Dataset entries
◇ ◇ ◇ ◇
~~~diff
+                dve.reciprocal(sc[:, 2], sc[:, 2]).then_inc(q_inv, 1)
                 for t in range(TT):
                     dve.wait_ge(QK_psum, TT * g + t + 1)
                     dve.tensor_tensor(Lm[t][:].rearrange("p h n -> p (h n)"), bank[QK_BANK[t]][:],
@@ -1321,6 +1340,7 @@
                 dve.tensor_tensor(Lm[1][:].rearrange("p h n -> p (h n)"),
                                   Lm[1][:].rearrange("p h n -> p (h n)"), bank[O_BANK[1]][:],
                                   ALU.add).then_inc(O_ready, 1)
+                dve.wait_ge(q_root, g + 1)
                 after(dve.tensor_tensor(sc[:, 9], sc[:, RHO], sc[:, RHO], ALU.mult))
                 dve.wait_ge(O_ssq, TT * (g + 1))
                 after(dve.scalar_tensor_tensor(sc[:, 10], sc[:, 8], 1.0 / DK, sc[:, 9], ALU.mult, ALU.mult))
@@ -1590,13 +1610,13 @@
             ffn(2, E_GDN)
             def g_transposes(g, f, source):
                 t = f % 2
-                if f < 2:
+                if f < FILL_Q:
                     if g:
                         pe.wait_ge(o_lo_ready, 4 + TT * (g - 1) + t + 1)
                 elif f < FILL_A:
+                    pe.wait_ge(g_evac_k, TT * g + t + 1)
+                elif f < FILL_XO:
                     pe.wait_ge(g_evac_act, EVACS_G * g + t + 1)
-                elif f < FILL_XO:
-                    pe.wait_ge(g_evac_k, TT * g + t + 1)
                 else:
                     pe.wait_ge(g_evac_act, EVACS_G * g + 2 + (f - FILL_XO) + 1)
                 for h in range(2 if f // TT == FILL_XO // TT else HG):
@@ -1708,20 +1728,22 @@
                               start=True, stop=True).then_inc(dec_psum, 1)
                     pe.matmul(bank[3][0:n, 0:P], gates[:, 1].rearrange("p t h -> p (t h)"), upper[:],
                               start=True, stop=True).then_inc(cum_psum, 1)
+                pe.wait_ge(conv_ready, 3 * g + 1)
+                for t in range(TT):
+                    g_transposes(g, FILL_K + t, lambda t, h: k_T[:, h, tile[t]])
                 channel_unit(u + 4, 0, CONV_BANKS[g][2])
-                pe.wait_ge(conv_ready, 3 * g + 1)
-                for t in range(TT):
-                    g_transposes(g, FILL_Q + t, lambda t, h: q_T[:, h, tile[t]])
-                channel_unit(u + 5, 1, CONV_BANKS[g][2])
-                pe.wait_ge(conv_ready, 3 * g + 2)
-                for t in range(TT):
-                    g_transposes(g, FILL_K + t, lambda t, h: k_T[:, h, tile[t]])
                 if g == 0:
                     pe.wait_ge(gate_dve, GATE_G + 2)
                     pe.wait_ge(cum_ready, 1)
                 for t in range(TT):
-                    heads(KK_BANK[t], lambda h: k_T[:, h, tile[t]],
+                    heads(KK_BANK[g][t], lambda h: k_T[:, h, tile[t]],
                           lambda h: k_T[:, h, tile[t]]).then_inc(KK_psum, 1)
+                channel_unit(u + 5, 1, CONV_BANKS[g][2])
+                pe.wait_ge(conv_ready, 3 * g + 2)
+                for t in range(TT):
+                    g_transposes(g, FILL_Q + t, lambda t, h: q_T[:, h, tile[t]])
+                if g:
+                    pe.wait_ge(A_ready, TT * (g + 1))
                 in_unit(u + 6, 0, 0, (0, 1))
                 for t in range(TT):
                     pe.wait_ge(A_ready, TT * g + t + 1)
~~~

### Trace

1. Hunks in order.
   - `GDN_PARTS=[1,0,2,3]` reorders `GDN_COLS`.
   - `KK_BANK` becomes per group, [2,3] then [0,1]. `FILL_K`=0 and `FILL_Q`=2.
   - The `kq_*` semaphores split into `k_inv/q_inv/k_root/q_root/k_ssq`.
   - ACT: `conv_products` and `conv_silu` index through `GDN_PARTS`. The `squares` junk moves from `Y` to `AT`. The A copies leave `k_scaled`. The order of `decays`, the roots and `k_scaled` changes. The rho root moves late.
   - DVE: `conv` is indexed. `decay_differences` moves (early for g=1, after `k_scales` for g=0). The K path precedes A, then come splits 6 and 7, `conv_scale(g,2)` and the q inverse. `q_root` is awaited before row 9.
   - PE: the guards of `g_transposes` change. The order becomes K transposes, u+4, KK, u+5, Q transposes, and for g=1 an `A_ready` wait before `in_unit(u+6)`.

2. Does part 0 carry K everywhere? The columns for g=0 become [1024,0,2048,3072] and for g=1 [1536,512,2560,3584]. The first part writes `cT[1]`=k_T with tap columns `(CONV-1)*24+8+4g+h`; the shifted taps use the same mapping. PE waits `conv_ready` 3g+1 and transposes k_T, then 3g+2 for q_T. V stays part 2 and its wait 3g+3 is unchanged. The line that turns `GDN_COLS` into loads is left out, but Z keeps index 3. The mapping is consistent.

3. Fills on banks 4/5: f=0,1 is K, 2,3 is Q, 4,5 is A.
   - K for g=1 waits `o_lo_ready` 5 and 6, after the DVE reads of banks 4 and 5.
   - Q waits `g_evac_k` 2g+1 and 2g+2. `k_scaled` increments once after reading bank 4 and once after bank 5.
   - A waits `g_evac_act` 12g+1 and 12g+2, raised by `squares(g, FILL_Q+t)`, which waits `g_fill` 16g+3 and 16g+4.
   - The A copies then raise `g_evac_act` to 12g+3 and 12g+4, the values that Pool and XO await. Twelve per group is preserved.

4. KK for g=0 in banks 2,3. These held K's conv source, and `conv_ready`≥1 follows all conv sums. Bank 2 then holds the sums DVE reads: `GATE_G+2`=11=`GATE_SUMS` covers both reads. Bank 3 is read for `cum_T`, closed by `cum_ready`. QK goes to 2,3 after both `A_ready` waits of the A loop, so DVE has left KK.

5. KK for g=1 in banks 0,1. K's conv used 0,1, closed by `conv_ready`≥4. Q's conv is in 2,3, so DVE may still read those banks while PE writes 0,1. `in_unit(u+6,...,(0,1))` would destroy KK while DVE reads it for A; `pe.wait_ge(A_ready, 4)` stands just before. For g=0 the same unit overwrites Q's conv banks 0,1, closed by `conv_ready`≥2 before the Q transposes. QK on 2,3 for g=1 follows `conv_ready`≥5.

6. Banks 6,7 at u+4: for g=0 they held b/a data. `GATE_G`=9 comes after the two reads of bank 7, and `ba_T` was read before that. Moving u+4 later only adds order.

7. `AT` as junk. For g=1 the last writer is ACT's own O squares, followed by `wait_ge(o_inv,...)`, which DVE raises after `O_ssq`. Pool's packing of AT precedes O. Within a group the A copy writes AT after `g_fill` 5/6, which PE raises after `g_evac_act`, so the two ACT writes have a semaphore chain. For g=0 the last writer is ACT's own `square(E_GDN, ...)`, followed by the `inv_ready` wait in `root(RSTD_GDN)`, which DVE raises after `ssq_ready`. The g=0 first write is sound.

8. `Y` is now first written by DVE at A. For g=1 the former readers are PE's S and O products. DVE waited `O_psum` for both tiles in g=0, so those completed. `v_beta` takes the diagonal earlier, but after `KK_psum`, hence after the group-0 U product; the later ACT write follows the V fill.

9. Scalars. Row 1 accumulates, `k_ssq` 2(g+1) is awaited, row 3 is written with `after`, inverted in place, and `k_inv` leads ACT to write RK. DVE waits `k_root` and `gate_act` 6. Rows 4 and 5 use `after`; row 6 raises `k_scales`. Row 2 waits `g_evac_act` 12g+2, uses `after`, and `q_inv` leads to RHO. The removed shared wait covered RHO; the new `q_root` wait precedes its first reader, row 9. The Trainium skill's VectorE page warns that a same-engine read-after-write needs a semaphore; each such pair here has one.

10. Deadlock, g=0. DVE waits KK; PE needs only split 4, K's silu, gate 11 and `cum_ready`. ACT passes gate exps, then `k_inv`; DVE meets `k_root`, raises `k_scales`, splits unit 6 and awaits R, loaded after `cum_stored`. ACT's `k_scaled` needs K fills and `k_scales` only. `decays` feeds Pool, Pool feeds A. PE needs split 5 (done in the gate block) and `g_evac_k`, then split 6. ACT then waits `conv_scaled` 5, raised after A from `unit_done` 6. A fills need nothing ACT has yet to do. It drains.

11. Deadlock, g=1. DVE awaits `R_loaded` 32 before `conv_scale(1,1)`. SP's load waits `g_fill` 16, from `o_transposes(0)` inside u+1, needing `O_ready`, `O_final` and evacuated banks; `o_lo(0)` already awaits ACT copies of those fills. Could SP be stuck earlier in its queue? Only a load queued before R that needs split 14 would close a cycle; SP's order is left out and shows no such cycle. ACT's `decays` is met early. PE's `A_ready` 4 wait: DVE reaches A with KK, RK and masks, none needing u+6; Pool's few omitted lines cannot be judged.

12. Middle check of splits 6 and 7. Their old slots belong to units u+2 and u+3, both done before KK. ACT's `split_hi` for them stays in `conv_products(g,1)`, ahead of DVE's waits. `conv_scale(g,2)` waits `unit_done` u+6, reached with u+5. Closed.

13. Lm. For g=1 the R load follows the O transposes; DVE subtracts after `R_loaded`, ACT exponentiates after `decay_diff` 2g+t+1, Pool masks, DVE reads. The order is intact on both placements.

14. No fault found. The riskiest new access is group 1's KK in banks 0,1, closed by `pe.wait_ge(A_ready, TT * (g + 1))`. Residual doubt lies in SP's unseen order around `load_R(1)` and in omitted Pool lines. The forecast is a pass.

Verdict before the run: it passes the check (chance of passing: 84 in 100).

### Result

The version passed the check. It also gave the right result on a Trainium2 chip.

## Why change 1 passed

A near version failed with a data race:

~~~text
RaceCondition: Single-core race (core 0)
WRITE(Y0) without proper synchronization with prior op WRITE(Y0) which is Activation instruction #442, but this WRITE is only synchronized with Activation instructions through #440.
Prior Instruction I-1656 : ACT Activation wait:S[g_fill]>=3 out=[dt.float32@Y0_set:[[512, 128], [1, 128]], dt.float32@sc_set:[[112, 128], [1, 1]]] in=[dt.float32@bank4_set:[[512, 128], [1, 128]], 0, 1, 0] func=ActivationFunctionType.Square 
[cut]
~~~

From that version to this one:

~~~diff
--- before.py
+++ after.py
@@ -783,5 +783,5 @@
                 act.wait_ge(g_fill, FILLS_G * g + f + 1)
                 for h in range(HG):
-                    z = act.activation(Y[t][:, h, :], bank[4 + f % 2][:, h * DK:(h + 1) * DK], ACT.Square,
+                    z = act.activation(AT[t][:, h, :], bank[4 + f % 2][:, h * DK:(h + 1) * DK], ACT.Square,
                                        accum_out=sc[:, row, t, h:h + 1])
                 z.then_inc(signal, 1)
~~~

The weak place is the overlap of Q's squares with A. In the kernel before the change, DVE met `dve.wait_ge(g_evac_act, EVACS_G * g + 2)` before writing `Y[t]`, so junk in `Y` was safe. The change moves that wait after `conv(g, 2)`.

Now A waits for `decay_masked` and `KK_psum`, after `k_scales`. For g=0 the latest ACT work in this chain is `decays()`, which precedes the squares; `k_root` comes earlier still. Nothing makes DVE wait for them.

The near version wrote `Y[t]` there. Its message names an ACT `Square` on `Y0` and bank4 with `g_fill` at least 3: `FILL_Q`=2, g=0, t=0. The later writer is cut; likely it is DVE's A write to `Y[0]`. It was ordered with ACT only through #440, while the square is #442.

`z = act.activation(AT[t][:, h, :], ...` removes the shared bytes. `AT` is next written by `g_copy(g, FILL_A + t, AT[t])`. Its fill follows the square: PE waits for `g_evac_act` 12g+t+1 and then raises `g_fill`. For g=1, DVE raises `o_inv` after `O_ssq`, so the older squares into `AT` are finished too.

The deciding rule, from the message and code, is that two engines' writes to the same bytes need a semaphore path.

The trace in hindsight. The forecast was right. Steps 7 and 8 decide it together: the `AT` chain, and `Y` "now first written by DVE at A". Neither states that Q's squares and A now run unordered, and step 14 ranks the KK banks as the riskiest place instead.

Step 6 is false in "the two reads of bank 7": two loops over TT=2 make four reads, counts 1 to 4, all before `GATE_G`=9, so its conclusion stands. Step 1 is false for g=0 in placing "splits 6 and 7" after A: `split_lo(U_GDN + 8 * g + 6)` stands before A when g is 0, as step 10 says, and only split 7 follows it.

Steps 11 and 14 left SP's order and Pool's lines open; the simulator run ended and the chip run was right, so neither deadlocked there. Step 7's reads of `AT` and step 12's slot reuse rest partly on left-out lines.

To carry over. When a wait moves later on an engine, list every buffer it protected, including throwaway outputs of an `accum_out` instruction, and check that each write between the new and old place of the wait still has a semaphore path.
◇ ◇ ◇ ◇
WHAT YOU NEED TO DO » Among the records, find every line holding the word "stays" and copy it.

RESPONSE FOR THIS EXERCISE »
2. Does part 0 carry K everywhere? The columns for g=0 become [1024,0,2048,3072] and for g=1 [1536,512,2560,3584]. The first part writes `cT[1]`=k_T with tap columns `(CONV-1)*24+8+4g+h`; the shifted taps use the same mapping. PE waits `conv_ready` 3g+1 and transposes k_T, then 3g+2 for q_T. V stays part 2 and its wait 3g+3 is unchanged. The line that turns `GDN_COLS` into loads is left out, but Z keeps index 3. The mapping is consistent.
12. Middle check of splits 6 and 7. Their old slots belong to units u+2 and u+3, both done before KK. ACT's `split_hi` for them stays in `conv_products(g,1)`, ahead of DVE's waits. `conv_scale(g,2)` waits `unit_done` u+6, reached with u+5. Closed.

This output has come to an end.